- _Task requirements_:
Only one stretch of the listing below is wanted: every line from the first to the line containing "FFN_RES_WEIGHT = 0.5", set down exactly.

- _Records for processing_:

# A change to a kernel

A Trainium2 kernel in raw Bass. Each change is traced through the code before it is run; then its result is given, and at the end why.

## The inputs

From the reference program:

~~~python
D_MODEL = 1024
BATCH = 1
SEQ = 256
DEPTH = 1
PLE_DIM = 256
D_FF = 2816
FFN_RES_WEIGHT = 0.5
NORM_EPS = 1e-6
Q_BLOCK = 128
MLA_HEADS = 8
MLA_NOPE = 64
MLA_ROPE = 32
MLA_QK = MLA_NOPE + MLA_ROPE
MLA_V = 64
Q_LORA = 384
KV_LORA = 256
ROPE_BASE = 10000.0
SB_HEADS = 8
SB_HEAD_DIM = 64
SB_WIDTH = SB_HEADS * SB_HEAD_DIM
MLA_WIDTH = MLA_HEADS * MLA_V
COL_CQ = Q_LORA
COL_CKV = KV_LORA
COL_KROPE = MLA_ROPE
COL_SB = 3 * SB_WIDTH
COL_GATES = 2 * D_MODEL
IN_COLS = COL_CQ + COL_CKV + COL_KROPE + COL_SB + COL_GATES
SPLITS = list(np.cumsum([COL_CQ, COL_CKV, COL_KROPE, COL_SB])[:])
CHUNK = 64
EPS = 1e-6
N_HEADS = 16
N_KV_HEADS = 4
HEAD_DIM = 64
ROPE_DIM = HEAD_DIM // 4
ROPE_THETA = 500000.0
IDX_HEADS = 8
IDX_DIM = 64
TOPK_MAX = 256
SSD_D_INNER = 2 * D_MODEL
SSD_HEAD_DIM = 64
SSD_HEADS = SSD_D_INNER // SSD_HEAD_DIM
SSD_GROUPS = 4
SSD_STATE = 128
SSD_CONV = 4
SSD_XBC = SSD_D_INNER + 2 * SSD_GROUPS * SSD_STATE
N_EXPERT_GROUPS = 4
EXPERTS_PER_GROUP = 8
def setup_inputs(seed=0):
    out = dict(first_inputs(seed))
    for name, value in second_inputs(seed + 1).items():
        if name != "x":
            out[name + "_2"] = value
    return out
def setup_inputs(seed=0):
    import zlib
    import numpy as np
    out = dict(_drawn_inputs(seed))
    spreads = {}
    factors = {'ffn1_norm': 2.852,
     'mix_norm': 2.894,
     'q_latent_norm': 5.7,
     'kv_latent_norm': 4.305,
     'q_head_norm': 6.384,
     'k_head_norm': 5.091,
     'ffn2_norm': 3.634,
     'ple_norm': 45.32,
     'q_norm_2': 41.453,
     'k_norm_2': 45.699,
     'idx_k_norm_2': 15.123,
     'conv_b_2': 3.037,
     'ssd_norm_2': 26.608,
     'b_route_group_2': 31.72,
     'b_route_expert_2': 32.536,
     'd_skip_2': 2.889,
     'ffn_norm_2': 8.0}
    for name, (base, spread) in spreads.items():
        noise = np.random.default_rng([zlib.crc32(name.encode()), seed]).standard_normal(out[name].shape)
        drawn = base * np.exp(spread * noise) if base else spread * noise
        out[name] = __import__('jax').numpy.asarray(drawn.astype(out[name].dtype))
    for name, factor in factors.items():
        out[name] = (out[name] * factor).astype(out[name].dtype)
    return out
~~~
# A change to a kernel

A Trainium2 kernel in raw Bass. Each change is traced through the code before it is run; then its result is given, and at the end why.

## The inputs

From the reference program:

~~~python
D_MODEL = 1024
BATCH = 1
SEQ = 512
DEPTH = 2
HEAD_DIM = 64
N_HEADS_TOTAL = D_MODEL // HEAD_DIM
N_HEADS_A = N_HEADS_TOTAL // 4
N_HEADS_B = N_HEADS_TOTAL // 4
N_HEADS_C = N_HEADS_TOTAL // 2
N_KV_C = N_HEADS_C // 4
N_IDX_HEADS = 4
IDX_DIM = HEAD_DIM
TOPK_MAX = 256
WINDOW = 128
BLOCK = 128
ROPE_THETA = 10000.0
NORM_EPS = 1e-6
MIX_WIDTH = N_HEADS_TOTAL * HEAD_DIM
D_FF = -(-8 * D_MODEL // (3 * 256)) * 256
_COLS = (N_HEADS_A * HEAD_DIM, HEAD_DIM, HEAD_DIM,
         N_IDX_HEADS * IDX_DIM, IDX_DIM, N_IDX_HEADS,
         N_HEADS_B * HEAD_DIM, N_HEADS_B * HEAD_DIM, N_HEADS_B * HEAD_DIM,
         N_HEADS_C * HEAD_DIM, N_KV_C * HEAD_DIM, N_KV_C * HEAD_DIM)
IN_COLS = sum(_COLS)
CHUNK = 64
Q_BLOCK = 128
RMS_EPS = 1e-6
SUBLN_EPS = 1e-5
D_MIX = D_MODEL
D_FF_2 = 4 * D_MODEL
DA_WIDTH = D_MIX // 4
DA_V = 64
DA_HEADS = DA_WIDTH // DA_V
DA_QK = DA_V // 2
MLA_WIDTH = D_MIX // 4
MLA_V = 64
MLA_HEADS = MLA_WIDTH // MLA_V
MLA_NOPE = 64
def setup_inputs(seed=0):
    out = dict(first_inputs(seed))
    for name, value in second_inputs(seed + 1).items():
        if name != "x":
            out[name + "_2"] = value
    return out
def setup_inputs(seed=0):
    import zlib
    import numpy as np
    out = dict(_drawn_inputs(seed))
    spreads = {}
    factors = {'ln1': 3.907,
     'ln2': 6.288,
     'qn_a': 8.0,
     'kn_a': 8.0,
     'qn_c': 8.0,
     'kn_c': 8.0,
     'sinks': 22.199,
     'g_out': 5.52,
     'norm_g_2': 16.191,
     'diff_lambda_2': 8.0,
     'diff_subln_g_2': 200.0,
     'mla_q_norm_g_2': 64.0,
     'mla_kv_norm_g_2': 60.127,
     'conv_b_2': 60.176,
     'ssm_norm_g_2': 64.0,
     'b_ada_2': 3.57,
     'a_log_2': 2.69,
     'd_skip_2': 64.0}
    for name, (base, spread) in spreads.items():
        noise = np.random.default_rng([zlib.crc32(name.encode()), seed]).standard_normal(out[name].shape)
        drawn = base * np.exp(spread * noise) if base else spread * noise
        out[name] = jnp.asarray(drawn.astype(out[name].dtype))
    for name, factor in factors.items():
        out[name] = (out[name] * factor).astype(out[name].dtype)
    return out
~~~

- _Result of this task_:
# A change to a kernel

A Trainium2 kernel in raw Bass. Each change is traced through the code before it is run; then its result is given, and at the end why.

## The inputs

From the reference program:

~~~python
D_MODEL = 1024
BATCH = 1
SEQ = 256
DEPTH = 1
PLE_DIM = 256
D_FF = 2816
FFN_RES_WEIGHT = 0.5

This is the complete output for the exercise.